PROBLEM DESCRIPTION. Print the records below word for word, beginning with the first line and ending once the line containing "The line that" is printed.
++++++++++++++++++++
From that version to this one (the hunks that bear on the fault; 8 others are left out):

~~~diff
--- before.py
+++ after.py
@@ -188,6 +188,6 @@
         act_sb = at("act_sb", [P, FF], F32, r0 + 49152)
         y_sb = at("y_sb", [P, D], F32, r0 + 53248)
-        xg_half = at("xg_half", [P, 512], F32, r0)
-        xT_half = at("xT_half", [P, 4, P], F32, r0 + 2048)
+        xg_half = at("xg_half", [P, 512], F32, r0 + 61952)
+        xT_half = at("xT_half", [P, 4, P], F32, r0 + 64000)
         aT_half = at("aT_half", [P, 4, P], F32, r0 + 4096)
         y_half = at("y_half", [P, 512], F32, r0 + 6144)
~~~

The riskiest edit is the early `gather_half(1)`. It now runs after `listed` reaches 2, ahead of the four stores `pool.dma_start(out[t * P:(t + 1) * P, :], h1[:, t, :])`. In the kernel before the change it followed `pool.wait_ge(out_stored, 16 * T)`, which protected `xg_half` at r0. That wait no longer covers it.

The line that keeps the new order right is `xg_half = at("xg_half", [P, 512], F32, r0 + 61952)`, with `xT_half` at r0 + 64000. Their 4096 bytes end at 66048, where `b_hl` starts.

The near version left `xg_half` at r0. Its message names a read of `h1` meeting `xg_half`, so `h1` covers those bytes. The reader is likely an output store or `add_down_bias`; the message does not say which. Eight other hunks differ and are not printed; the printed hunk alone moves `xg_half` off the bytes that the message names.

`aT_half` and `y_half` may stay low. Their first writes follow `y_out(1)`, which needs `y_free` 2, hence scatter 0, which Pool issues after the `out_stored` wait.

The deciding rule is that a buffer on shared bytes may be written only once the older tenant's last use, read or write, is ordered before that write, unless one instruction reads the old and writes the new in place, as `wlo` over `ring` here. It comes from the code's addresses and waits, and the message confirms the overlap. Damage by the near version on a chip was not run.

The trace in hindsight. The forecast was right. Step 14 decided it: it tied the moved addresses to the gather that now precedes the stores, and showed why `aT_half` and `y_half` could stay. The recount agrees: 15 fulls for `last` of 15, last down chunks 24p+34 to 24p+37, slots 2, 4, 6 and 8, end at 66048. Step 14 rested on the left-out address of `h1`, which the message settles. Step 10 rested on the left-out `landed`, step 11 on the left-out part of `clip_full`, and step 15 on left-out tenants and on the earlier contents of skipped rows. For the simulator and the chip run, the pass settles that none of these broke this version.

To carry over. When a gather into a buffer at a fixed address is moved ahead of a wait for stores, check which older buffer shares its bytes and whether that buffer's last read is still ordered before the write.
++++++++++++++++++++
ANSWER SPACE.
From that version to this one (the hunks that bear on the fault; 8 others are left out):

~~~diff
--- before.py
+++ after.py
@@ -188,6 +188,6 @@
         act_sb = at("act_sb", [P, FF], F32, r0 + 49152)
         y_sb = at("y_sb", [P, D], F32, r0 + 53248)
-        xg_half = at("xg_half", [P, 512], F32, r0)
-        xT_half = at("xT_half", [P, 4, P], F32, r0 + 2048)
+        xg_half = at("xg_half", [P, 512], F32, r0 + 61952)
+        xT_half = at("xT_half", [P, 4, P], F32, r0 + 64000)
         aT_half = at("aT_half", [P, 4, P], F32, r0 + 4096)
         y_half = at("y_half", [P, 512], F32, r0 + 6144)
~~~

The riskiest edit is the early `gather_half(1)`. It now runs after `listed` reaches 2, ahead of the four stores `pool.dma_start(out[t * P:(t + 1) * P, :], h1[:, t, :])`. In the kernel before the change it followed `pool.wait_ge(out_stored, 16 * T)`, which protected `xg_half` at r0. That wait no longer covers it.

The line that keeps the new order right is `xg_half = at("xg_half", [P, 512], F32, r0 + 61952)`, with `xT_half` at r0 + 64000. Their 4096 bytes end at 66048, where `b_hl` starts.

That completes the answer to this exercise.